- Exercise description
Among the entries, find the lines with the string "first" and copy them.

Data entries
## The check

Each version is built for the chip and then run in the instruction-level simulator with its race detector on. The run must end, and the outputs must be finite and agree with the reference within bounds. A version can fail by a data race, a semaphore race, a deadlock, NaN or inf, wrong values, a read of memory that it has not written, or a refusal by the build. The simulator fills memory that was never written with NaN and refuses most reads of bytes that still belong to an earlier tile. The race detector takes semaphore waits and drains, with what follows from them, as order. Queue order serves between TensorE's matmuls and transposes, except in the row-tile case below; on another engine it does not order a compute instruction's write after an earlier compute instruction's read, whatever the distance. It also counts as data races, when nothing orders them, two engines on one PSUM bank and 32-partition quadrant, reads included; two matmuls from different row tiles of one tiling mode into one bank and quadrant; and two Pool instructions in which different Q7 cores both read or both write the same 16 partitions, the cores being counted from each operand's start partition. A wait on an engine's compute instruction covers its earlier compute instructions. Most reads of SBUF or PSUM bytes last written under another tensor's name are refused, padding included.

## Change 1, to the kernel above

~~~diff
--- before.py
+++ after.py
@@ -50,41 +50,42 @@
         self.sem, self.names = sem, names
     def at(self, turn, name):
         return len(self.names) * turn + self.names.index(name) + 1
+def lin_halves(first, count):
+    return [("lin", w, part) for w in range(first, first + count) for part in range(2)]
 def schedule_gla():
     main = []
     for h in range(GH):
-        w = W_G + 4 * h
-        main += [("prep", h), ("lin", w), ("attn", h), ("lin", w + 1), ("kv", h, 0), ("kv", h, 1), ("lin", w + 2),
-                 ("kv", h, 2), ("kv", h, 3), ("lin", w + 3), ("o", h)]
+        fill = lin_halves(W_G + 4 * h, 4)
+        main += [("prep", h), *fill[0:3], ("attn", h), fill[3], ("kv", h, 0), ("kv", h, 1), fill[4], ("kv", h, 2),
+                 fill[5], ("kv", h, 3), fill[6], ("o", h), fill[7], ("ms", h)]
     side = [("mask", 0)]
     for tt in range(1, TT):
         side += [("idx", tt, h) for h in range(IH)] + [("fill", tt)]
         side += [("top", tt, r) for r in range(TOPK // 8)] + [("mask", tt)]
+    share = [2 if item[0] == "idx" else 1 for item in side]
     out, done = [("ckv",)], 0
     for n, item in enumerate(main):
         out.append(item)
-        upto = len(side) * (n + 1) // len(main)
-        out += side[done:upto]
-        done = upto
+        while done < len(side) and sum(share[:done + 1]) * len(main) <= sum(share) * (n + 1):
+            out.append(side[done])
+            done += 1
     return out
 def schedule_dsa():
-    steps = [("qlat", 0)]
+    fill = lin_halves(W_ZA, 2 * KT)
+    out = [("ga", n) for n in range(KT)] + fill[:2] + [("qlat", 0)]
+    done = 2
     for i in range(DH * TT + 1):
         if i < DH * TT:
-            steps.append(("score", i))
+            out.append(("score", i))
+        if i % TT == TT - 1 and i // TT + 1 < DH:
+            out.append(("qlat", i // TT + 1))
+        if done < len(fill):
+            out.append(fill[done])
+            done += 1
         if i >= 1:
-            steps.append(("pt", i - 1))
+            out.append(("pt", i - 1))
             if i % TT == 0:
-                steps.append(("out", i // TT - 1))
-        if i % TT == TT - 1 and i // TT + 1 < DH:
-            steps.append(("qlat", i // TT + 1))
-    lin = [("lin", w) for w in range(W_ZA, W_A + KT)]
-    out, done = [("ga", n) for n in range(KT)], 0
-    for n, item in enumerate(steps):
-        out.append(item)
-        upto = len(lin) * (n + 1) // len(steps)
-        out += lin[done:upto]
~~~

- Result of the task
+def lin_halves(first, count):
+    return [("lin", w, part) for w in range(first, first + count) for part in range(2)]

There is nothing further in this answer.